**What needs to be done:** Transcribe the data below exactly, but only from the line containing "ada_b: float32 [2, 6144]" through its final line, both included.

**Supplied material:**
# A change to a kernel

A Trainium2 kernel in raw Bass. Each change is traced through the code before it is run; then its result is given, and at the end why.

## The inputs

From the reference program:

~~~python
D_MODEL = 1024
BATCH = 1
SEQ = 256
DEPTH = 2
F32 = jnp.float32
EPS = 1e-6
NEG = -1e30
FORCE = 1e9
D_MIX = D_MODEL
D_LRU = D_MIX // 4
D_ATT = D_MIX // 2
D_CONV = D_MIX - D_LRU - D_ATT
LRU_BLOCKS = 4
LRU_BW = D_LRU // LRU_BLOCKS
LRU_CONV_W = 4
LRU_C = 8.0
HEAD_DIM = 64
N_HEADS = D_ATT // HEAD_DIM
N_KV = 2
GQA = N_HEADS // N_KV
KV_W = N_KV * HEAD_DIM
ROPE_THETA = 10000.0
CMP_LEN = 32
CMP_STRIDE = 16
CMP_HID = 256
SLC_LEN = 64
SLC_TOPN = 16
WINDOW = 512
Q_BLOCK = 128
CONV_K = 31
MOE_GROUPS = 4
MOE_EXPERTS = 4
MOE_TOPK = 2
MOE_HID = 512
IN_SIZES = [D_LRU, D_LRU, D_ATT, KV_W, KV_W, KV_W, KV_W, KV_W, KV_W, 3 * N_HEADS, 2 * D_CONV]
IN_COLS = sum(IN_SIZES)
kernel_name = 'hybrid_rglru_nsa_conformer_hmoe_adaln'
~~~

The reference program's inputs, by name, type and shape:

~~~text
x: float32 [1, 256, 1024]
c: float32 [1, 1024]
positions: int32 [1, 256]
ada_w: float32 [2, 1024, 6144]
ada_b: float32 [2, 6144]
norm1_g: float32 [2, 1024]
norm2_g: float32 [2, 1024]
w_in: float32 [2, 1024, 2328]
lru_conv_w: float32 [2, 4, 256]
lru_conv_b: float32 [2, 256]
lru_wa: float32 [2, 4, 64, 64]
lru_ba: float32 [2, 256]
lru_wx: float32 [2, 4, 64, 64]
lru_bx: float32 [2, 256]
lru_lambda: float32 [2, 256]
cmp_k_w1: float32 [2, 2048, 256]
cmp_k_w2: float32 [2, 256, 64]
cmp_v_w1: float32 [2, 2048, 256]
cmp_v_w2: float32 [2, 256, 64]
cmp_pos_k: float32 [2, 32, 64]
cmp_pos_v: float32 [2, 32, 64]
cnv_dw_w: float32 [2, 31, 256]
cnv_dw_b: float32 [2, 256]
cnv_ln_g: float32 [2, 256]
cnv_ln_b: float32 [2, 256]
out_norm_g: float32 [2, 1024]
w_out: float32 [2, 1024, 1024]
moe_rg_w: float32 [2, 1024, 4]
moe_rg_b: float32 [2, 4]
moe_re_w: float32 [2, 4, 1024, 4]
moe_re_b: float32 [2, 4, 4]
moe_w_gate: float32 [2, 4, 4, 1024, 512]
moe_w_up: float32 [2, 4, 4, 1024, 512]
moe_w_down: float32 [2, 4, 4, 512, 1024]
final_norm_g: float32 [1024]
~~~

**Reply to the exercise:**
ada_b: float32 [2, 6144]
norm1_g: float32 [2, 1024]
norm2_g: float32 [2, 1024]
w_in: float32 [2, 1024, 2328]
lru_conv_w: float32 [2, 4, 256]
lru_conv_b: float32 [2, 256]
lru_wa: float32 [2, 4, 64, 64]
lru_ba: float32 [2, 256]
lru_wx: float32 [2, 4, 64, 64]
lru_bx: float32 [2, 256]
lru_lambda: float32 [2, 256]
cmp_k_w1: float32 [2, 2048, 256]
cmp_k_w2: float32 [2, 256, 64]
cmp_v_w1: float32 [2, 2048, 256]
cmp_v_w2: float32 [2, 256, 64]
cmp_pos_k: float32 [2, 32, 64]
cmp_pos_v: float32 [2, 32, 64]
cnv_dw_w: float32 [2, 31, 256]
cnv_dw_b: float32 [2, 256]
cnv_ln_g: float32 [2, 256]
cnv_ln_b: float32 [2, 256]
out_norm_g: float32 [2, 1024]
w_out: float32 [2, 1024, 1024]
moe_rg_w: float32 [2, 1024, 4]
moe_rg_b: float32 [2, 4]
moe_re_w: float32 [2, 4, 1024, 4]
moe_re_b: float32 [2, 4, 4]
moe_w_gate: float32 [2, 4, 4, 1024, 512]
moe_w_up: float32 [2, 4, 4, 1024, 512]
moe_w_down: float32 [2, 4, 4, 512, 1024]
final_norm_g: float32 [1024]
~~~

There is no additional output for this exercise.